— DATASET RECORDS —

***

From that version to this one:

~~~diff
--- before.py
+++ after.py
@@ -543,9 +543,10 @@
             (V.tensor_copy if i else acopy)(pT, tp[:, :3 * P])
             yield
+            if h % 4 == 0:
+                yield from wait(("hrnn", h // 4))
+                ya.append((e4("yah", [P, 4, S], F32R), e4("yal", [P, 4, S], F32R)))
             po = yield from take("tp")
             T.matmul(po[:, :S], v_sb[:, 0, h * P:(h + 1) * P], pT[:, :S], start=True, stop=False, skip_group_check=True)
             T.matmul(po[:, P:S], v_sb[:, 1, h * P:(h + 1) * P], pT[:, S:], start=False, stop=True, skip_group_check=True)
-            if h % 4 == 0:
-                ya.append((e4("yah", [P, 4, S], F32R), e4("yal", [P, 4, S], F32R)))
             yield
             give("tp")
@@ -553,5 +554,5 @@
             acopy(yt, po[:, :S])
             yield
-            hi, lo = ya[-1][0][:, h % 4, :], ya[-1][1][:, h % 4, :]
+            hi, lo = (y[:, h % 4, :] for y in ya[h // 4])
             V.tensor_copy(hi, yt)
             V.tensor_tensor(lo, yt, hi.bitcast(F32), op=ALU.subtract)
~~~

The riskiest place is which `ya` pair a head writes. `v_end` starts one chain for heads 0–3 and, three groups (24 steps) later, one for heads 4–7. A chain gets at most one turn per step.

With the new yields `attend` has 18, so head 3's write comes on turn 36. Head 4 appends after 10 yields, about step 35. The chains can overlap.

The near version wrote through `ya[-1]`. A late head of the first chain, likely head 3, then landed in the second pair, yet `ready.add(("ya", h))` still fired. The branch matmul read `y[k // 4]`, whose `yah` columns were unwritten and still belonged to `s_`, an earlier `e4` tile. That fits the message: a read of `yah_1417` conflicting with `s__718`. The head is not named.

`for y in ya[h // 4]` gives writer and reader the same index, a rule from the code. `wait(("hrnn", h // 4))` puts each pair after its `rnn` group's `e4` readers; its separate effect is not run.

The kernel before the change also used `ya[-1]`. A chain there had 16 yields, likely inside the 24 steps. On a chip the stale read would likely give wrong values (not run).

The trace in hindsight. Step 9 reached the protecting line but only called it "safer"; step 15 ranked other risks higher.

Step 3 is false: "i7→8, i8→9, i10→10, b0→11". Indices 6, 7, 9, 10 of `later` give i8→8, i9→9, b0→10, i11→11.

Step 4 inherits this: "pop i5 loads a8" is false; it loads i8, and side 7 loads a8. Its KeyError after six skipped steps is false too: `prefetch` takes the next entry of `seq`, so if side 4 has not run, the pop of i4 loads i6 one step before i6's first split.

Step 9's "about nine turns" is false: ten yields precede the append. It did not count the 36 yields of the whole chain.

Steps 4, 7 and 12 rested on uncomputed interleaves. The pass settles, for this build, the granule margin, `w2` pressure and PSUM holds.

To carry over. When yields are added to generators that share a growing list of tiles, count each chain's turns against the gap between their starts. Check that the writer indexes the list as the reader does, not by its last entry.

***

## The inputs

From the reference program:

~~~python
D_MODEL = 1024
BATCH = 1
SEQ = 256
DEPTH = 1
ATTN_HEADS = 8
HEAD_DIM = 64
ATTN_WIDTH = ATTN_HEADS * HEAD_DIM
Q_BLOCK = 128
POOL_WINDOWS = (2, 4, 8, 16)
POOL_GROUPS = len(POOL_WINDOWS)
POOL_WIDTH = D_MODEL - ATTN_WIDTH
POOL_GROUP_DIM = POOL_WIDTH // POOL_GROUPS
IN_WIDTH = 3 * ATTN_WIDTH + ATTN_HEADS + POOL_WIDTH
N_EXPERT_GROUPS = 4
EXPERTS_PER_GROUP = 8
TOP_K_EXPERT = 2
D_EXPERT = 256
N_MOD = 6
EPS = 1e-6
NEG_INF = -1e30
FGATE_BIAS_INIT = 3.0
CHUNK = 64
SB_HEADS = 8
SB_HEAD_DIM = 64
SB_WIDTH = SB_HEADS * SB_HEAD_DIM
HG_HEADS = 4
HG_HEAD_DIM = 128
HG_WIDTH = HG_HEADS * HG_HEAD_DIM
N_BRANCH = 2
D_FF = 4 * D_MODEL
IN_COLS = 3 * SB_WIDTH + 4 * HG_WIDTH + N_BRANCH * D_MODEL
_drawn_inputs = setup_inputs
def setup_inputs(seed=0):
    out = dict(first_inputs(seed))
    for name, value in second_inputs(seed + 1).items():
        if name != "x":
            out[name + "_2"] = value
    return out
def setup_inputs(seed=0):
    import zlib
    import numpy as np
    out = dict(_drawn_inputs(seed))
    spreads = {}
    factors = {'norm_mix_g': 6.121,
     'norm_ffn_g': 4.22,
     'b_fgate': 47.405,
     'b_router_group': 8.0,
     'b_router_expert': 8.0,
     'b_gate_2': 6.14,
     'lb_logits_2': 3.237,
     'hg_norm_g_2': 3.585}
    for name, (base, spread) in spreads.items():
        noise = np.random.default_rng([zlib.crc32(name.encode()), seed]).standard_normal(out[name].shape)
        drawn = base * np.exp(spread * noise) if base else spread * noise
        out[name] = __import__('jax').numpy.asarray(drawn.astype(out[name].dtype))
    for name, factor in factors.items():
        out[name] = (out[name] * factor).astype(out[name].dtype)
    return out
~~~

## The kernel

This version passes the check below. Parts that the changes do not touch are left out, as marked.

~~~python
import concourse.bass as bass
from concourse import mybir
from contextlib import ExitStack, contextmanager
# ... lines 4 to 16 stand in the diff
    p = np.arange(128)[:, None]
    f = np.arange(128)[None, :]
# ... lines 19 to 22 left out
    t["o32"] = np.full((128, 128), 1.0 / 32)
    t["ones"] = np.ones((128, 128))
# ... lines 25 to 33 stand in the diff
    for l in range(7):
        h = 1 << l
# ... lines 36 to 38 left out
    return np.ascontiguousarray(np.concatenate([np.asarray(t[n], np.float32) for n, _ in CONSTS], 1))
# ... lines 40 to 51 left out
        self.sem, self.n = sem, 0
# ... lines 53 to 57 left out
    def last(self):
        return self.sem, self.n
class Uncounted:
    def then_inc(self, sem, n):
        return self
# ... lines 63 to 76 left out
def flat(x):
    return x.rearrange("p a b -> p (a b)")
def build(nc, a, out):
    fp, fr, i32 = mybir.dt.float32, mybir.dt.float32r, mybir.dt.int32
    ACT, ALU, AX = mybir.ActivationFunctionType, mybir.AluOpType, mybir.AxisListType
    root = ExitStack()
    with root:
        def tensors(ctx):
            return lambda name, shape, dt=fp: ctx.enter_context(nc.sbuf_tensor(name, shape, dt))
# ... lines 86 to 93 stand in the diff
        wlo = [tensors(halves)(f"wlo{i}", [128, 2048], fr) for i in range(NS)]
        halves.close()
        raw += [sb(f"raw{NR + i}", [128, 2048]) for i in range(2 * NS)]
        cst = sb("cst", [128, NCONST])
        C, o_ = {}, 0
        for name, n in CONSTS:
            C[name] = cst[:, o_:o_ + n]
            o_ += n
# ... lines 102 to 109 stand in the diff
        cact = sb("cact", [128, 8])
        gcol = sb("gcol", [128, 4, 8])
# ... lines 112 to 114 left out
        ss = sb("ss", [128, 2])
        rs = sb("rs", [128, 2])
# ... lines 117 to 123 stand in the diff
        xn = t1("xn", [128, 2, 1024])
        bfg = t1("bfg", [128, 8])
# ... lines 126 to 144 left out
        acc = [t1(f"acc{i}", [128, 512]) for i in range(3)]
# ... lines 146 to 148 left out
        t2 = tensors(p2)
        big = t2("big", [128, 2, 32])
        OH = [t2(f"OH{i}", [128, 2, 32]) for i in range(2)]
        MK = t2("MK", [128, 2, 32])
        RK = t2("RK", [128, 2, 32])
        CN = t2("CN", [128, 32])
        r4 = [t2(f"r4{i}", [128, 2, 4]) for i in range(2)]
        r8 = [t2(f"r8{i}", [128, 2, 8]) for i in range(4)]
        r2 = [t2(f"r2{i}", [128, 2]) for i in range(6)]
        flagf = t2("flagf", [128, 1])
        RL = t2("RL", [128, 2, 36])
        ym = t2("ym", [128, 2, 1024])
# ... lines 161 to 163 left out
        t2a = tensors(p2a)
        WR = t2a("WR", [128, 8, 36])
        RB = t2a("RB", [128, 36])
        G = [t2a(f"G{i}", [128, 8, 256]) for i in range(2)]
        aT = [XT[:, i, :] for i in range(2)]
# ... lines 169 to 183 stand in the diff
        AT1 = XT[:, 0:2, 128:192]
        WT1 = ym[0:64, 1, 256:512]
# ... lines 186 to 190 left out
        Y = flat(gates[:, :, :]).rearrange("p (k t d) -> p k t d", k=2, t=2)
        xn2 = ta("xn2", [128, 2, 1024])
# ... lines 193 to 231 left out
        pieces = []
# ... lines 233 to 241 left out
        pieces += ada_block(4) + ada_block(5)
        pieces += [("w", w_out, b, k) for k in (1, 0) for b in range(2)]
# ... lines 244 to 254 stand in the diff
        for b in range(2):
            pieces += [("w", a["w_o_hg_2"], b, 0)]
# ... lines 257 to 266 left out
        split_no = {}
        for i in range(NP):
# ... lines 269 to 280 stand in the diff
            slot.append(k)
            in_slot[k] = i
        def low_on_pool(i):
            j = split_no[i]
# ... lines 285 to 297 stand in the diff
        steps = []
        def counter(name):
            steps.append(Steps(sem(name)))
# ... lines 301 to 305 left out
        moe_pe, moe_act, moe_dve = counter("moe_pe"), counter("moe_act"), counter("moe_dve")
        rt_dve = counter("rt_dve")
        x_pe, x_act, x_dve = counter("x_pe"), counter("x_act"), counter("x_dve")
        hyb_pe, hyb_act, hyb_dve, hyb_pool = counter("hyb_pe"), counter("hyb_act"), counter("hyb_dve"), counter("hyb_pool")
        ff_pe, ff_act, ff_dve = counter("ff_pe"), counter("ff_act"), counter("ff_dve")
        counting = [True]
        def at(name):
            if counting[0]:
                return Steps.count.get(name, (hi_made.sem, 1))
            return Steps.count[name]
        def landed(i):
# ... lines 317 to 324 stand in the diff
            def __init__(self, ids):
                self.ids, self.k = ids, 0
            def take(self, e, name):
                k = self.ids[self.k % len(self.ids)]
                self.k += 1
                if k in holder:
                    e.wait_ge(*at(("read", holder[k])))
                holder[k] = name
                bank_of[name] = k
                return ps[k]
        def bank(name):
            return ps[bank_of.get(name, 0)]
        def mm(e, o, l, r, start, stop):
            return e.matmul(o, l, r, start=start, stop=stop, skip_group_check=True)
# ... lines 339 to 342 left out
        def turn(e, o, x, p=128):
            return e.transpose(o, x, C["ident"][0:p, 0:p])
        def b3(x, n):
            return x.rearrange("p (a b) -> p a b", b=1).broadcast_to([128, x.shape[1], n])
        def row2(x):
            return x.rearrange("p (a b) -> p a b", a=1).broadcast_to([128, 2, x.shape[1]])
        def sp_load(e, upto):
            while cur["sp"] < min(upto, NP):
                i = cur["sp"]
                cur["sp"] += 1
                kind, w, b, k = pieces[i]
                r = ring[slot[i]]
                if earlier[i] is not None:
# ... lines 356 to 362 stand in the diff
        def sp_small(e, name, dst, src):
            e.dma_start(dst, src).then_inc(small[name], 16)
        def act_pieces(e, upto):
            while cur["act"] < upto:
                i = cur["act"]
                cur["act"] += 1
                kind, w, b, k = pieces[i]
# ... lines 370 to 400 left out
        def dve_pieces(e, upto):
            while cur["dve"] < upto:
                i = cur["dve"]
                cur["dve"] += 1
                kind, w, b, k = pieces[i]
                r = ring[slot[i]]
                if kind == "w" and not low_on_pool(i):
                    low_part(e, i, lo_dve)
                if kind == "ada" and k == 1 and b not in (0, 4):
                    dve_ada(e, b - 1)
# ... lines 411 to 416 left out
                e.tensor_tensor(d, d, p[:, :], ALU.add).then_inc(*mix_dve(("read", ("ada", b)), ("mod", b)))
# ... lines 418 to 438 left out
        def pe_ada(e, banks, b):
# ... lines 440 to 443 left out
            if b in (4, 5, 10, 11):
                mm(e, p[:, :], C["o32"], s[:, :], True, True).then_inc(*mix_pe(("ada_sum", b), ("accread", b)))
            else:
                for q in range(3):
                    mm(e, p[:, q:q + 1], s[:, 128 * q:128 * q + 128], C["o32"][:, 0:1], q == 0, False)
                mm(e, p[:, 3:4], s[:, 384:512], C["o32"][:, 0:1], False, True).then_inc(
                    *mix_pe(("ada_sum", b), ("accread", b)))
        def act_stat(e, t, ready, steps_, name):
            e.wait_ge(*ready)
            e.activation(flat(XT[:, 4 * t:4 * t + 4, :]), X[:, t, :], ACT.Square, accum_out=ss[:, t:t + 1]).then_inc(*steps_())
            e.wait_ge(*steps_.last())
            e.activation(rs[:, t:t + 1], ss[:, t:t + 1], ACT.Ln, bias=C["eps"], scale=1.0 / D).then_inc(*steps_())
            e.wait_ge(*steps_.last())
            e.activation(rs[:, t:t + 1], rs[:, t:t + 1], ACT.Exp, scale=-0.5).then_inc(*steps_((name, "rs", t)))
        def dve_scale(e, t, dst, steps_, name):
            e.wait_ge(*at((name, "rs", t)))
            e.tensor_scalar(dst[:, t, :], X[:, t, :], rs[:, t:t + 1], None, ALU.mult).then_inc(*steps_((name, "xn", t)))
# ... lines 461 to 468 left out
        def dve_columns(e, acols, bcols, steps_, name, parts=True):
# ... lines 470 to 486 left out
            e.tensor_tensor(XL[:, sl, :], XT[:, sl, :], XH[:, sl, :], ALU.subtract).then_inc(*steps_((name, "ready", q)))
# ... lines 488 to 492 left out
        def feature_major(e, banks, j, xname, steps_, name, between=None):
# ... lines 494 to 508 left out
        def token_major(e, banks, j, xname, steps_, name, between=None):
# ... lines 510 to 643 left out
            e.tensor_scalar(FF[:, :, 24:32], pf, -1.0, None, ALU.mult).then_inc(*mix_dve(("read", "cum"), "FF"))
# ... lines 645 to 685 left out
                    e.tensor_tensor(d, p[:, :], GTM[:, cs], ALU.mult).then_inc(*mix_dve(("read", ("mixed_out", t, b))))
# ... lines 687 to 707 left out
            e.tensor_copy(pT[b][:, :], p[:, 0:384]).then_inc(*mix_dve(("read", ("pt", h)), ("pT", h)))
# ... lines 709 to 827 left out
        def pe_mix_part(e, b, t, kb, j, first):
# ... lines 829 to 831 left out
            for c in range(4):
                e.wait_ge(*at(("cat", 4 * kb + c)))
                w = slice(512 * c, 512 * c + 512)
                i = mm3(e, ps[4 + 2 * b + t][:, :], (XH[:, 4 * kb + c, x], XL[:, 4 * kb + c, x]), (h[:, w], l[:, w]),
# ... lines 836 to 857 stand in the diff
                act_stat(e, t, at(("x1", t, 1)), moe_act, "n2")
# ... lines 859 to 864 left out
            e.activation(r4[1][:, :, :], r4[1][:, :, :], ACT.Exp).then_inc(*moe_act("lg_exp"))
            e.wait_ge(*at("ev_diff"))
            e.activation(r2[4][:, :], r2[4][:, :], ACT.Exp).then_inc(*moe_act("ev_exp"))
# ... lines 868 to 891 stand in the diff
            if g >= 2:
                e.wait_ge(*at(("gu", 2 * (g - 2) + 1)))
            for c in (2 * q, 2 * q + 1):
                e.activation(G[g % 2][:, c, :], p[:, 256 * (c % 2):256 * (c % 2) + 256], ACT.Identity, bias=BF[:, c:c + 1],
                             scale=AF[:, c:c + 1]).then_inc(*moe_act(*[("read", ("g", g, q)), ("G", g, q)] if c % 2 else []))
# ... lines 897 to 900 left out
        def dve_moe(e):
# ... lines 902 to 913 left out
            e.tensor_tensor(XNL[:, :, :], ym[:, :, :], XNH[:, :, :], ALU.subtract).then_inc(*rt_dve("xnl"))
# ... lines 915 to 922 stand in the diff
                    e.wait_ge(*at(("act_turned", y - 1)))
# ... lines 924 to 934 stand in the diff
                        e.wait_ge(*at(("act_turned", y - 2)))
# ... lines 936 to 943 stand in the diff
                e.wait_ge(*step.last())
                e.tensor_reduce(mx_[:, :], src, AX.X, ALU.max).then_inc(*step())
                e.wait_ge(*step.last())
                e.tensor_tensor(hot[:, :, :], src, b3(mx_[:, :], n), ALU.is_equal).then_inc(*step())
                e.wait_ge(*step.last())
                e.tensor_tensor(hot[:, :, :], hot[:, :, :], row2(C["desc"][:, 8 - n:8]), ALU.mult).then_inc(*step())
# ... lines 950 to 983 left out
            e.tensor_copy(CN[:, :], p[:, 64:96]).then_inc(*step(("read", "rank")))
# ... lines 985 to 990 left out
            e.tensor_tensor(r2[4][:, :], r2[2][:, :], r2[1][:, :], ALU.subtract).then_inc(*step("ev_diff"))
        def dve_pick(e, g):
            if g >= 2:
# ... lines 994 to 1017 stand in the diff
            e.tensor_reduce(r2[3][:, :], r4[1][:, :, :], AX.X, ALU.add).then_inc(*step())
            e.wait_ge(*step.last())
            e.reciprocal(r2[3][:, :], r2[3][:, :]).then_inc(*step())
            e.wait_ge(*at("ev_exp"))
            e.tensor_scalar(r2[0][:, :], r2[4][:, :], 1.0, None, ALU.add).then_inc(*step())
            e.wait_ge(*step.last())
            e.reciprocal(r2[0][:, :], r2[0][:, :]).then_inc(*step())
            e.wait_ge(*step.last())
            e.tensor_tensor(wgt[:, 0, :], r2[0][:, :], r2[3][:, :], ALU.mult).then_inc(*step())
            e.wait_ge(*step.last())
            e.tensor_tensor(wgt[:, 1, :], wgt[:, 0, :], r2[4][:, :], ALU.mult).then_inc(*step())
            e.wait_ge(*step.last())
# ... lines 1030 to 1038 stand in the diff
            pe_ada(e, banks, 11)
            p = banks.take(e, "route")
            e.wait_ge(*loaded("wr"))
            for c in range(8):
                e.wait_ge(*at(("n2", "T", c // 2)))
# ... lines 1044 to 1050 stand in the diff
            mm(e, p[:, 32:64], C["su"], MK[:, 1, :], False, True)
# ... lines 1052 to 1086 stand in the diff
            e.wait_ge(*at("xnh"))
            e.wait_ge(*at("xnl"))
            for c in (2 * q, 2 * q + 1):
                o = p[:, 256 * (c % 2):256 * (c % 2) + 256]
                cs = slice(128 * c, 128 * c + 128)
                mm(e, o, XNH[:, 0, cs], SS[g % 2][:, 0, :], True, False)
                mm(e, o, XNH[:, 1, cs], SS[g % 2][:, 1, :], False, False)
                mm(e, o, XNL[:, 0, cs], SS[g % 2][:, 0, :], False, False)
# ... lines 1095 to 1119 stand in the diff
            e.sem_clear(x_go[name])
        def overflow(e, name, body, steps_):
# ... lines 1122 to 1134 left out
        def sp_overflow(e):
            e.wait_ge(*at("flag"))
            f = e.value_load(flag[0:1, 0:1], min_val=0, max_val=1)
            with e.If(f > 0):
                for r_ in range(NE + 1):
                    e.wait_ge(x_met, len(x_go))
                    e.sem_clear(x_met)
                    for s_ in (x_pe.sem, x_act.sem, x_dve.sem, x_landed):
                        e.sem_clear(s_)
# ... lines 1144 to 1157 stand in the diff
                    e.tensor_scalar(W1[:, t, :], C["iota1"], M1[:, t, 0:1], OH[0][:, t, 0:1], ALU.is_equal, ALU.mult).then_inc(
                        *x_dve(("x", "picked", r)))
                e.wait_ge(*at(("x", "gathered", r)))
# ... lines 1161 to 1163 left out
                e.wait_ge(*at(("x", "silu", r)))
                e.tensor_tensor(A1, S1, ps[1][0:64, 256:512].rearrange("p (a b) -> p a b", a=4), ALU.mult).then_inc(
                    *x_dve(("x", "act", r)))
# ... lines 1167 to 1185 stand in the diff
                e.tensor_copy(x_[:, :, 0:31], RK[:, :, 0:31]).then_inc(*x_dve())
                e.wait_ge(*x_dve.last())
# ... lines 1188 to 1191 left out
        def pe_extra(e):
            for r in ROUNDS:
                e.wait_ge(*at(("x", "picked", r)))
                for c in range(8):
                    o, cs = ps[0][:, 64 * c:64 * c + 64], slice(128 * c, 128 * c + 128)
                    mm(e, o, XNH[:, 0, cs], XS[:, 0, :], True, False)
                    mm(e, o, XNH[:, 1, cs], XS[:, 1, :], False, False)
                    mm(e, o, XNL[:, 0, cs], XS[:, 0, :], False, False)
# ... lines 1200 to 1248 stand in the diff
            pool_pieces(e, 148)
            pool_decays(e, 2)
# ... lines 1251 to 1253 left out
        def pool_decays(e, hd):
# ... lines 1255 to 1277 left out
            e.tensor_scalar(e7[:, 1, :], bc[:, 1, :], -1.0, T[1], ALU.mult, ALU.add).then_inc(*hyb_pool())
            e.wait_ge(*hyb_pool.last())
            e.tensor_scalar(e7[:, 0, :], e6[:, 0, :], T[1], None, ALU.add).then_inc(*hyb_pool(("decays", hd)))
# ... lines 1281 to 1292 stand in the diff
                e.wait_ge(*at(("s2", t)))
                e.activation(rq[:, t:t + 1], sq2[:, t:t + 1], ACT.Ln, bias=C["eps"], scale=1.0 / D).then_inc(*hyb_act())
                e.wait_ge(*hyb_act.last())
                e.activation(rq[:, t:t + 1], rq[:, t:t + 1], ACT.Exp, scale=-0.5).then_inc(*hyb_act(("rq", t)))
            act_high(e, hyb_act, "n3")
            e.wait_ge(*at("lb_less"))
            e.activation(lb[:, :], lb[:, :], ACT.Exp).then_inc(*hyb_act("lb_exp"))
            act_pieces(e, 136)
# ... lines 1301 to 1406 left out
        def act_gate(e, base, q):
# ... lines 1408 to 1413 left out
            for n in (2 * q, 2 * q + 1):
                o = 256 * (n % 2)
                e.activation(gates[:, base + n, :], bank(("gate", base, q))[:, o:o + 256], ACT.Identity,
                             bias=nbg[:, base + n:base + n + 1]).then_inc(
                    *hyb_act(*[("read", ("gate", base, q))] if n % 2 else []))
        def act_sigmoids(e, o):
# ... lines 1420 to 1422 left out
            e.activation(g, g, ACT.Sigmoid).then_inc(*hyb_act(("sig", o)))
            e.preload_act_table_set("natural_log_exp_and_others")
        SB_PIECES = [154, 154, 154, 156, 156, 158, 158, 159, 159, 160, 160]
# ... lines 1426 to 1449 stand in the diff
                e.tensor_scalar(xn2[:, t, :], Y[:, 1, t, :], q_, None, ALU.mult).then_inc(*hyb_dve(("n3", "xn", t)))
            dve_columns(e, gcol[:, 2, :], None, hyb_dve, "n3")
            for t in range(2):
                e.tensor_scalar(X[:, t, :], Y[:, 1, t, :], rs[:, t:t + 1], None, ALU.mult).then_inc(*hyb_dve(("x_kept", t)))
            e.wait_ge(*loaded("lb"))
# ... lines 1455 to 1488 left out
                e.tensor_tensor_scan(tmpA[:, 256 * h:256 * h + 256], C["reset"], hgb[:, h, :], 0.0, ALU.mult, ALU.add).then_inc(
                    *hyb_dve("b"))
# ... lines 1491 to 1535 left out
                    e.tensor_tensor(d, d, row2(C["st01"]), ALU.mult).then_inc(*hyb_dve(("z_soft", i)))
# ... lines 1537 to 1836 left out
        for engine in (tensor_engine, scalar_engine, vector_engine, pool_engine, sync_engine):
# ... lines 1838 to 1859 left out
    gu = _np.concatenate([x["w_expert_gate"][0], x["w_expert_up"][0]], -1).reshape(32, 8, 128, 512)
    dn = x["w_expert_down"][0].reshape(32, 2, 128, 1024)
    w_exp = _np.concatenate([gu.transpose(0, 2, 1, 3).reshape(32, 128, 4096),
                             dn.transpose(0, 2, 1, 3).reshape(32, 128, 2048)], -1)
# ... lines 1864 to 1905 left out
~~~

***

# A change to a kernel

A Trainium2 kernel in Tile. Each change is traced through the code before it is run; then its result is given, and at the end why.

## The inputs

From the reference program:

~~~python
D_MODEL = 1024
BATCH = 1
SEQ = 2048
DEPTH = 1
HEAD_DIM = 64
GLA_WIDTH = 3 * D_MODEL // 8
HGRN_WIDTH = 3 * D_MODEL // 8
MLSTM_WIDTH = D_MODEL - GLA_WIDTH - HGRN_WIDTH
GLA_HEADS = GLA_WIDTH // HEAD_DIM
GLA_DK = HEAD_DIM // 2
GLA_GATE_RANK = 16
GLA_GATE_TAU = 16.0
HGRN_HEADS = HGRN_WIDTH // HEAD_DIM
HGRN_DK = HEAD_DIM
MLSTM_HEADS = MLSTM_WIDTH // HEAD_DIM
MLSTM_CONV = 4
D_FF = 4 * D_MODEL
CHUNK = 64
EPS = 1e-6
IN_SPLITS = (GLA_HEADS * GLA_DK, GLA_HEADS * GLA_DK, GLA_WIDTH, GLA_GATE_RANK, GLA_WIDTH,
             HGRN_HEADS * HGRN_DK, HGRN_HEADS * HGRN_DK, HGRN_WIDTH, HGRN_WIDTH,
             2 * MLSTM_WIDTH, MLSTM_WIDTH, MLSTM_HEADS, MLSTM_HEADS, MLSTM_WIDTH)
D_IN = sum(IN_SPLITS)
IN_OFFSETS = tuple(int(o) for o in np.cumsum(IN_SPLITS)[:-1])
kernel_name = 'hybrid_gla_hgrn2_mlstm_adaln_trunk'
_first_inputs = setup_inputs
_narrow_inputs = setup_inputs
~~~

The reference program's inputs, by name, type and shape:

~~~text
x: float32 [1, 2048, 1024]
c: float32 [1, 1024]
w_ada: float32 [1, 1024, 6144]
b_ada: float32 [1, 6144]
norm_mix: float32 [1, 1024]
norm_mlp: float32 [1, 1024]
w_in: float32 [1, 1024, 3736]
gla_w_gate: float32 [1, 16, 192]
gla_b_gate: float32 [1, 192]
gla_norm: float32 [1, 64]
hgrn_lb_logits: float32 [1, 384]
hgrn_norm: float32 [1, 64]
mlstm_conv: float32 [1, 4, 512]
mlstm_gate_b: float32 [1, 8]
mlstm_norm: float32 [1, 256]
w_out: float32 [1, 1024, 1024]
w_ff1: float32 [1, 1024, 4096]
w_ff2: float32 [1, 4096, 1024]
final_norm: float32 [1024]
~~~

***

— INSTRUCTIONS TO FOLLOW —
All lines in the data above from the one with "# ... lines 1095 to 1119 stand in the diff" through the one with "with e.If(f >" must be repeated exactly, and no others.

— OUTPUT OF THE EXERCISE —
# ... lines 1095 to 1119 stand in the diff
            e.sem_clear(x_go[name])
        def overflow(e, name, body, steps_):
# ... lines 1122 to 1134 left out
        def sp_overflow(e):
            e.wait_ge(*at("flag"))
            f = e.value_load(flag[0:1, 0:1], min_val=0, max_val=1)
            with e.If(f > 0):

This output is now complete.